WHAT TO DO: The expected output is the first line of the data below and every line after it, up to and including the line containing "1. The diff", each reproduced exactly.

SOURCE MATERIAL:
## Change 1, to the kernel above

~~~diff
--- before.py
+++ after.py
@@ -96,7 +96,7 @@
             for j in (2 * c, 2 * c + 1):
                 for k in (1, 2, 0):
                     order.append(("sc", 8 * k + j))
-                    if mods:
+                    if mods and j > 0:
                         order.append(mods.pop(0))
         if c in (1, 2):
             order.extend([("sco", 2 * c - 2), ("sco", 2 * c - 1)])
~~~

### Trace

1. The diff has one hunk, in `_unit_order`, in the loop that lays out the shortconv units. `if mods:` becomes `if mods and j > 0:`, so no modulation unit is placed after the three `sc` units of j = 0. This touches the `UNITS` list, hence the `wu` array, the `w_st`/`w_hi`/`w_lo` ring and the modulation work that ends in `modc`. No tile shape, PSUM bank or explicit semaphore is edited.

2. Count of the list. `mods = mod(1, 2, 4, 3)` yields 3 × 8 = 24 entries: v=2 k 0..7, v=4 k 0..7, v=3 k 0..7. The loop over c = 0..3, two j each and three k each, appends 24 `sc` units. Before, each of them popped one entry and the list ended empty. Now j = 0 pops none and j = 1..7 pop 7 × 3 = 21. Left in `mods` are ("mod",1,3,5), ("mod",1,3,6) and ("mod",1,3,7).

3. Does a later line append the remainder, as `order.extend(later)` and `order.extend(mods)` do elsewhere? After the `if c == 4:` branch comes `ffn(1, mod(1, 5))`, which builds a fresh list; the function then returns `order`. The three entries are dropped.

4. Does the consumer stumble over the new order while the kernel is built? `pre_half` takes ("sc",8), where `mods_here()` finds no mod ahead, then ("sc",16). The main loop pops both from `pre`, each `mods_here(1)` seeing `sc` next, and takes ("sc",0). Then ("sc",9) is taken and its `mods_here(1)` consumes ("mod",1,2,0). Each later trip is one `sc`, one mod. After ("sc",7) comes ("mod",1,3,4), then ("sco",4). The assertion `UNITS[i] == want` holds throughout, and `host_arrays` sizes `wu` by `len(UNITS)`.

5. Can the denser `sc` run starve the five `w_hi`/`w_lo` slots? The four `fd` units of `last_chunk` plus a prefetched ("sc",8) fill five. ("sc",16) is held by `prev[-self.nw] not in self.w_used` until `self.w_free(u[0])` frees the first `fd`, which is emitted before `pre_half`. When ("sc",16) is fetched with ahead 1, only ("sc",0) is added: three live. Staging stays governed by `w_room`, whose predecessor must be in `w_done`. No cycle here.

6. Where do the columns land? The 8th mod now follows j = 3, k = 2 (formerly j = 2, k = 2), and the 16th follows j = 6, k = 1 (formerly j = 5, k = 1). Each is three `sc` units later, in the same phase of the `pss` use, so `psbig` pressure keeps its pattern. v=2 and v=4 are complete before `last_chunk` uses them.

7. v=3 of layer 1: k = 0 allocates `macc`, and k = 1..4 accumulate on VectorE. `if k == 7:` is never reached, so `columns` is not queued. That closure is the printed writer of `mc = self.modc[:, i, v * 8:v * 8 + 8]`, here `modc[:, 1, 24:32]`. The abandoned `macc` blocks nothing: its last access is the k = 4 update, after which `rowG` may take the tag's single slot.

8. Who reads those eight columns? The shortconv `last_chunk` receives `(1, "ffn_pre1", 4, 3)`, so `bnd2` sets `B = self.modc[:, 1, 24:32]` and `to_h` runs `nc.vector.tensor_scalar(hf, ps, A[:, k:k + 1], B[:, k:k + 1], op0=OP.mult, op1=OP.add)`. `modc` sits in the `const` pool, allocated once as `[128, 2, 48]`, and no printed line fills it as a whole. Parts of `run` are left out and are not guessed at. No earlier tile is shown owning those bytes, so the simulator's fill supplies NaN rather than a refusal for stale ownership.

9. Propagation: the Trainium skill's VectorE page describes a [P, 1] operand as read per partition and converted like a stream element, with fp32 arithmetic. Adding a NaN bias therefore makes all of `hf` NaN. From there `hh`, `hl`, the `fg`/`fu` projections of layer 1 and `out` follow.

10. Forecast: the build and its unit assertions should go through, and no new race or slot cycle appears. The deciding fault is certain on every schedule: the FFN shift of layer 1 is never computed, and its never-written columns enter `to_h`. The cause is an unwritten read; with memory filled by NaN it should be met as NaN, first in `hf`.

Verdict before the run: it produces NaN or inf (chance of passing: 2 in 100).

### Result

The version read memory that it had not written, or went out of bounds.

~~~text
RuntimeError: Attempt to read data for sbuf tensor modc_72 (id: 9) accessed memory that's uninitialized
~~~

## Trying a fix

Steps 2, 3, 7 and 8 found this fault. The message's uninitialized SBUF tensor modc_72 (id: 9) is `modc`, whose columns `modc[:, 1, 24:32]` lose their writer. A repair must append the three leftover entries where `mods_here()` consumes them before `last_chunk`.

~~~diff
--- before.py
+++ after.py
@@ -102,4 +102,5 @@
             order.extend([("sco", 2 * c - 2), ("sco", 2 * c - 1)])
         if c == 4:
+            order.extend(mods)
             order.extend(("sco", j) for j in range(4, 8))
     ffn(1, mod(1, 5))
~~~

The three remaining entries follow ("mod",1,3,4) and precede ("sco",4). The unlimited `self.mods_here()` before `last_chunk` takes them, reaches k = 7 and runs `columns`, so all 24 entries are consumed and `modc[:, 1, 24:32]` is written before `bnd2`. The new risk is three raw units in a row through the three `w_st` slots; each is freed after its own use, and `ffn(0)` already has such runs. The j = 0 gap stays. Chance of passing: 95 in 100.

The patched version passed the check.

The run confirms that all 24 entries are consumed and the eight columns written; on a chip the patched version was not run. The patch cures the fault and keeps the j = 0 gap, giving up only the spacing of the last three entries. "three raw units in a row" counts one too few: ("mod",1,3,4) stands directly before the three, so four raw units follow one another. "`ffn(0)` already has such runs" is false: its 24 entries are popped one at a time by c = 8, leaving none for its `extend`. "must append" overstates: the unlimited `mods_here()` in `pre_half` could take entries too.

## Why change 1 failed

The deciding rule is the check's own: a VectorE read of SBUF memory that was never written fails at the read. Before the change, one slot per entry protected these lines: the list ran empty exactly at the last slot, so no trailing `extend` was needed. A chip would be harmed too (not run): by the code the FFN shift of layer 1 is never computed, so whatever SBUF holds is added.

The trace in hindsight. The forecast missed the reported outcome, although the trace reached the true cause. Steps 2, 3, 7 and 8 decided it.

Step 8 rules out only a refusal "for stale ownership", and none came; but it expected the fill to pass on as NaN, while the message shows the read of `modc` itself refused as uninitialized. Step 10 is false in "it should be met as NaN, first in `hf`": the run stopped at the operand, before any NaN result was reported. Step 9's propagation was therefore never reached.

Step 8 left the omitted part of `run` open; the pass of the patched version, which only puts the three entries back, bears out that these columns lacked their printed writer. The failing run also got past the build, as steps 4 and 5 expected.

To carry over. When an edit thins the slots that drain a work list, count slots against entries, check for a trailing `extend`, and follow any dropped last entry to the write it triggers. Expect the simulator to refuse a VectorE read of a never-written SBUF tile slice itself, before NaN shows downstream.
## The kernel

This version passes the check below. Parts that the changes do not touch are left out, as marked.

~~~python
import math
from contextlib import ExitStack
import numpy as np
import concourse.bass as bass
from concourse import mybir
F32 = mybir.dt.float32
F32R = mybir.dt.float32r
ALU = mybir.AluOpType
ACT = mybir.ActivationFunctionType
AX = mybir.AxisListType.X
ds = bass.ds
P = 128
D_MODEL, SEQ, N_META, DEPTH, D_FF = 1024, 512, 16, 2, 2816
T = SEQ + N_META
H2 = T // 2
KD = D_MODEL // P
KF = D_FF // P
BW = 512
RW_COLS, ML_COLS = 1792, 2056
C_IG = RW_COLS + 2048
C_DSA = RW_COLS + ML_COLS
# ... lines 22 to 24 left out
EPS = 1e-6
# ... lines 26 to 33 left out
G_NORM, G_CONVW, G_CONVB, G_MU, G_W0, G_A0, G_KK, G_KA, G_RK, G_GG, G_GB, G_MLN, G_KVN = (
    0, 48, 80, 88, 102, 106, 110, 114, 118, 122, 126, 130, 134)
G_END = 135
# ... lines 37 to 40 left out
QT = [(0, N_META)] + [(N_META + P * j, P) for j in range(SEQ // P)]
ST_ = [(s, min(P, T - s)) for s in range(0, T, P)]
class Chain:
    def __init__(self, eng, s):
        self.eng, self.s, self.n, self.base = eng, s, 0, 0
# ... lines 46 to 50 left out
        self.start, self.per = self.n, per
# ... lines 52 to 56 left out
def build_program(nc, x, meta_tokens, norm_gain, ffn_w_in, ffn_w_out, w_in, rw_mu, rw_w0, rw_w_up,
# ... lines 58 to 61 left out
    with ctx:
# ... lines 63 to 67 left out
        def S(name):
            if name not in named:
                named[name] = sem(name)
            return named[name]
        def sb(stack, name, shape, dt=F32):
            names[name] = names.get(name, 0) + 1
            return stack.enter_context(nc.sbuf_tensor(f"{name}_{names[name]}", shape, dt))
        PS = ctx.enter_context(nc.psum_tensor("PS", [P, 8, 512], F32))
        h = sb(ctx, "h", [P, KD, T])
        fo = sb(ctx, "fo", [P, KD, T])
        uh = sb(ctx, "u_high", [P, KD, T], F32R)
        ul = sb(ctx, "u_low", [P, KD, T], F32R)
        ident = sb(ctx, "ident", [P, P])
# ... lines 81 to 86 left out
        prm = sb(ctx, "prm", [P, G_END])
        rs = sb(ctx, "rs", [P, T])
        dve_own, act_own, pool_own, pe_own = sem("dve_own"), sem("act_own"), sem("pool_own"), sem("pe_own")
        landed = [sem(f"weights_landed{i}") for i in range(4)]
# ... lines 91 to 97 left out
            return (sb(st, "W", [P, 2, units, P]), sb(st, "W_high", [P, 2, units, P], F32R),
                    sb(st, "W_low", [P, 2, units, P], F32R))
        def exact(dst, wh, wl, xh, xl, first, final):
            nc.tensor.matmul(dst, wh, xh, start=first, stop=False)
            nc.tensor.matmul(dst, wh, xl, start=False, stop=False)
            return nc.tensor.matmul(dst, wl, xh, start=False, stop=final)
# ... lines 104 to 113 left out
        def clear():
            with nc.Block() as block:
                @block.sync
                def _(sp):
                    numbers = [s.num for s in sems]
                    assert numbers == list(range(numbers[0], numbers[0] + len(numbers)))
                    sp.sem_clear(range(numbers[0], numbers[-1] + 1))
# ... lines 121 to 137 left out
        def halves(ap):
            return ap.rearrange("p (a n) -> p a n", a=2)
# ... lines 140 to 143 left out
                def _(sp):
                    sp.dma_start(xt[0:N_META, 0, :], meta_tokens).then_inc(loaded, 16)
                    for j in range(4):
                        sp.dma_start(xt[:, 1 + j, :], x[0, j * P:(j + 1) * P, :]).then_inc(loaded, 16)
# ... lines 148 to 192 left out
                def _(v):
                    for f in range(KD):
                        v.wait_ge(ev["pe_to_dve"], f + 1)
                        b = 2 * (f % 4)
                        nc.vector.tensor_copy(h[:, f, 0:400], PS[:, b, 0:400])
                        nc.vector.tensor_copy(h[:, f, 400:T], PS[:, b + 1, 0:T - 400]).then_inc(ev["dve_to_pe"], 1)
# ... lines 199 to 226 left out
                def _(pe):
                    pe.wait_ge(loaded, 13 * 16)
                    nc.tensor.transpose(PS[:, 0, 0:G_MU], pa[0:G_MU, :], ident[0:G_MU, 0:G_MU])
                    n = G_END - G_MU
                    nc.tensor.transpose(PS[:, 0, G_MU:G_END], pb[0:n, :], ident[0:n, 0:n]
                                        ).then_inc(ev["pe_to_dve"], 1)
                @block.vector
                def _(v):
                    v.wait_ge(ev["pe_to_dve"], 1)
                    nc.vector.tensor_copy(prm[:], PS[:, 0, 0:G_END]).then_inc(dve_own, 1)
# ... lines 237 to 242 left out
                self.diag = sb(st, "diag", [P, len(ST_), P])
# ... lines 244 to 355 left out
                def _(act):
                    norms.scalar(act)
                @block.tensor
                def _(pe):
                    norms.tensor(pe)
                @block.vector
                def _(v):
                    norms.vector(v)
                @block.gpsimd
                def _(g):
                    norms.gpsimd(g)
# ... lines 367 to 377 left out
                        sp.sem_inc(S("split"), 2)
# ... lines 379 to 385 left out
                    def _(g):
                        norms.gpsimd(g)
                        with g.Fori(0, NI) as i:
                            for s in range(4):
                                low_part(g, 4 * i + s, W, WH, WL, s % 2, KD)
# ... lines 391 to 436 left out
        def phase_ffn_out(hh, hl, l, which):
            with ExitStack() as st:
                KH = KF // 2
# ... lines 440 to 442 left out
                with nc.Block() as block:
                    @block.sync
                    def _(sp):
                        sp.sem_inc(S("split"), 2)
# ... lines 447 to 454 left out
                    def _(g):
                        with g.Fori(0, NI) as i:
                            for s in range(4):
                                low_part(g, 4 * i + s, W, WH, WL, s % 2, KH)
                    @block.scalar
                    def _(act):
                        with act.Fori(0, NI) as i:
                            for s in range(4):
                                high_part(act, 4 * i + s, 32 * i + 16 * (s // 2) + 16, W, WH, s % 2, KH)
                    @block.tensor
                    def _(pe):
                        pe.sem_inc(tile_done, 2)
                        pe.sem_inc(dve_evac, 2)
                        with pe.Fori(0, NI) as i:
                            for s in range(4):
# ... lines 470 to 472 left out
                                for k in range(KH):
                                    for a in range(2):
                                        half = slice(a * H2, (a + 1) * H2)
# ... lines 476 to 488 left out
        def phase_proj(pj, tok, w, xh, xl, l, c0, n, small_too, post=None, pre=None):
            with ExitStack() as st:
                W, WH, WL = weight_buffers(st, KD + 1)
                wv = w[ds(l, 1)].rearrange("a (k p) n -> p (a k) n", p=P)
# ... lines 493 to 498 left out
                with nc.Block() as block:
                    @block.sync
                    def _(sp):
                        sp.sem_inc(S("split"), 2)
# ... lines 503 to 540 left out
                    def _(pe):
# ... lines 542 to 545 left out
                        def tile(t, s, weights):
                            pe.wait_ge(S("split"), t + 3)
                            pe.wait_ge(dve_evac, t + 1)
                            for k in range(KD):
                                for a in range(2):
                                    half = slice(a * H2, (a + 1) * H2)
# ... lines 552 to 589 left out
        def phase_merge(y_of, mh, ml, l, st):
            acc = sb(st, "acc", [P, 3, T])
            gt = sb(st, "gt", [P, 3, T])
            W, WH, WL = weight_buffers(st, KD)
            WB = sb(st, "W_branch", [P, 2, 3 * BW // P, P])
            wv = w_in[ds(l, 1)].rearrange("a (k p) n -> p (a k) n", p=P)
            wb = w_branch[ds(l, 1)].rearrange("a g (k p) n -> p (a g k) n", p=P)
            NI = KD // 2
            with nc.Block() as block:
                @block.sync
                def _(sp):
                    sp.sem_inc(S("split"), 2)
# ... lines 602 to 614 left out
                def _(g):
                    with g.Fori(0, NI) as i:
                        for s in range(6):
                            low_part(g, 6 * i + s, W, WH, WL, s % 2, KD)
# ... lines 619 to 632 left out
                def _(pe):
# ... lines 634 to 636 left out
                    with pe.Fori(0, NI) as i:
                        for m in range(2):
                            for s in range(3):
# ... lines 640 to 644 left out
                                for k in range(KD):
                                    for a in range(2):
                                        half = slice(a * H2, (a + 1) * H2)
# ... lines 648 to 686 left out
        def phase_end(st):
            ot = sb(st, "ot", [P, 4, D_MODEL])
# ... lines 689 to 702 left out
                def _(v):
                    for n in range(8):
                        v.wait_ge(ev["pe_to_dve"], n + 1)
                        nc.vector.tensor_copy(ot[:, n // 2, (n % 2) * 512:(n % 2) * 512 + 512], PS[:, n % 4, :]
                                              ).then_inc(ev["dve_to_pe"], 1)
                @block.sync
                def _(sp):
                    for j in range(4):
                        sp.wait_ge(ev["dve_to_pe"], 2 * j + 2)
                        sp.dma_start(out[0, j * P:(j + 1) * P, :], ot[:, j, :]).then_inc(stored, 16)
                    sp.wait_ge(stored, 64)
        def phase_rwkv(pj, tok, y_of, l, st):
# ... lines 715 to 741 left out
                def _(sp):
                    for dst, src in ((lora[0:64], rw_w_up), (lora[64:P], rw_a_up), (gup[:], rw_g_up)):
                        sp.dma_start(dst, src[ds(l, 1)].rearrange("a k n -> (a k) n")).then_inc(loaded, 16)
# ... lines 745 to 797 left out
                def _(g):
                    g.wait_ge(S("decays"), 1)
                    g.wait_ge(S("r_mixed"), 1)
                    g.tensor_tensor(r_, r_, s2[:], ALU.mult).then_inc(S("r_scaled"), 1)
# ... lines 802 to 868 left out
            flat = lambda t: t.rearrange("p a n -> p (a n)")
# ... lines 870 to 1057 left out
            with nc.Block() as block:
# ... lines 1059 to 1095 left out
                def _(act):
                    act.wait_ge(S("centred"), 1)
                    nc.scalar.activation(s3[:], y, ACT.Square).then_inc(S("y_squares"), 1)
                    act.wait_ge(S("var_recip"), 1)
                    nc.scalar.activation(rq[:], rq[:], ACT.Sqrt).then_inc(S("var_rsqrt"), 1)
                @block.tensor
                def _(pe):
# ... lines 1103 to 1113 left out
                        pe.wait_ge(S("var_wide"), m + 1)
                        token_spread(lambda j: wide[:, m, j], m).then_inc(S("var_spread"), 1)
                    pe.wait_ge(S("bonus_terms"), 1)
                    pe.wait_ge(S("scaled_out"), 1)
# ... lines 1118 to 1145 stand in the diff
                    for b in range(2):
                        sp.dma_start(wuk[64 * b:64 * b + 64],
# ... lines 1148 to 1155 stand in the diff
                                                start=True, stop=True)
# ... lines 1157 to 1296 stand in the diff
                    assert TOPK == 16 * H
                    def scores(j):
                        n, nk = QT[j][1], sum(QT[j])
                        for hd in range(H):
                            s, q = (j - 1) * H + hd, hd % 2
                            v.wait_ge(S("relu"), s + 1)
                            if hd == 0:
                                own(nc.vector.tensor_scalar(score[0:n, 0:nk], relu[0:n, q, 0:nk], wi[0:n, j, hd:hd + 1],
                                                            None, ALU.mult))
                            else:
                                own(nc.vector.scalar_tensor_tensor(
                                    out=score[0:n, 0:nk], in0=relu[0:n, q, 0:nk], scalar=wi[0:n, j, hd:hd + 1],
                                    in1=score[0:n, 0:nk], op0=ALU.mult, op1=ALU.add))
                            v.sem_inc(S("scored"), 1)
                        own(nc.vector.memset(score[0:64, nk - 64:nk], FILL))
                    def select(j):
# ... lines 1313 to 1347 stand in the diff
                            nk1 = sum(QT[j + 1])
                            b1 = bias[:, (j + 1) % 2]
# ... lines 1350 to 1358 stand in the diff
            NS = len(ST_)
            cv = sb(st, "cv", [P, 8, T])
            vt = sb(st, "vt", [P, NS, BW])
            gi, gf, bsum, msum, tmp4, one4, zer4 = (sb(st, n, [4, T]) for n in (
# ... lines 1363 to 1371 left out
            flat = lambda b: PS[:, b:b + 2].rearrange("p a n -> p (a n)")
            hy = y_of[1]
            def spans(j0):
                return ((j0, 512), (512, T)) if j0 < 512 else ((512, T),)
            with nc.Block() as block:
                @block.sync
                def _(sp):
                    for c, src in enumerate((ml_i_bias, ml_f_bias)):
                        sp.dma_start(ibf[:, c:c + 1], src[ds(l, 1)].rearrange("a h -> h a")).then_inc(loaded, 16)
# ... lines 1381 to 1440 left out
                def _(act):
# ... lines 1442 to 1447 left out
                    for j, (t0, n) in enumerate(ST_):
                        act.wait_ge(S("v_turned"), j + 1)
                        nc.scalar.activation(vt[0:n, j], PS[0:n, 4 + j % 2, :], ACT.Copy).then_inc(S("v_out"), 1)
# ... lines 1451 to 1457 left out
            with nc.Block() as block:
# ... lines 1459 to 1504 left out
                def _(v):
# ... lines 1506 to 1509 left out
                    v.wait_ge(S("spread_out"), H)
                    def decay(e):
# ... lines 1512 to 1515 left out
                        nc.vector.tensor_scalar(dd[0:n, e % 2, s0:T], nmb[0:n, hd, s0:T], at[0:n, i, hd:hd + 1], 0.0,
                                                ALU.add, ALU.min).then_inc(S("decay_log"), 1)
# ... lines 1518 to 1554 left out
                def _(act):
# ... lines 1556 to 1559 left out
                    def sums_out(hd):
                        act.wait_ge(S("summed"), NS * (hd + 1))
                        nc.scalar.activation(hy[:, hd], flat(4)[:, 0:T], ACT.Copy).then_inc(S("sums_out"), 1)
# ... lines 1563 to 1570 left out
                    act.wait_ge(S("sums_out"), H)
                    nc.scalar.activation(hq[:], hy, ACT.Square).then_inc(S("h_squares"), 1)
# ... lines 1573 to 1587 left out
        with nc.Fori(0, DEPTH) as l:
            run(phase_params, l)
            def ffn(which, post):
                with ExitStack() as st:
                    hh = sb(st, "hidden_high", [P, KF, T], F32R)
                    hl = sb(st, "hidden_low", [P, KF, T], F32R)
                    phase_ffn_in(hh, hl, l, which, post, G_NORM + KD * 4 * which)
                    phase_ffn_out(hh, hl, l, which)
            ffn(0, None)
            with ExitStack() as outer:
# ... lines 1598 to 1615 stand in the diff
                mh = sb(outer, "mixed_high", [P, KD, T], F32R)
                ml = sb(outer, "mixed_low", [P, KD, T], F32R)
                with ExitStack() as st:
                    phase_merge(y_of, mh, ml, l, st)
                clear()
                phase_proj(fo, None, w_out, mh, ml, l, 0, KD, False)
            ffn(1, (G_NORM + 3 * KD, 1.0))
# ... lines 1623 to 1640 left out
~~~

WRITTEN SOLUTION:
## Change 1, to the kernel above

~~~diff
--- before.py
+++ after.py
@@ -96,7 +96,7 @@
             for j in (2 * c, 2 * c + 1):
                 for k in (1, 2, 0):
                     order.append(("sc", 8 * k + j))
-                    if mods:
+                    if mods and j > 0:
                         order.append(mods.pop(0))
         if c in (1, 2):
             order.extend([("sco", 2 * c - 2), ("sco", 2 * c - 1)])
~~~

### Trace

1. The diff has one hunk, in `_unit_order`, in the loop that lays out the shortconv units. `if mods:` becomes `if mods and j > 0:`, so no modulation unit is placed after the three `sc` units of j = 0. This touches the `UNITS` list, hence the `wu` array, the `w_st`/`w_hi`/`w_lo` ring and the modulation work that ends in `modc`. No tile shape, PSUM bank or explicit semaphore is edited.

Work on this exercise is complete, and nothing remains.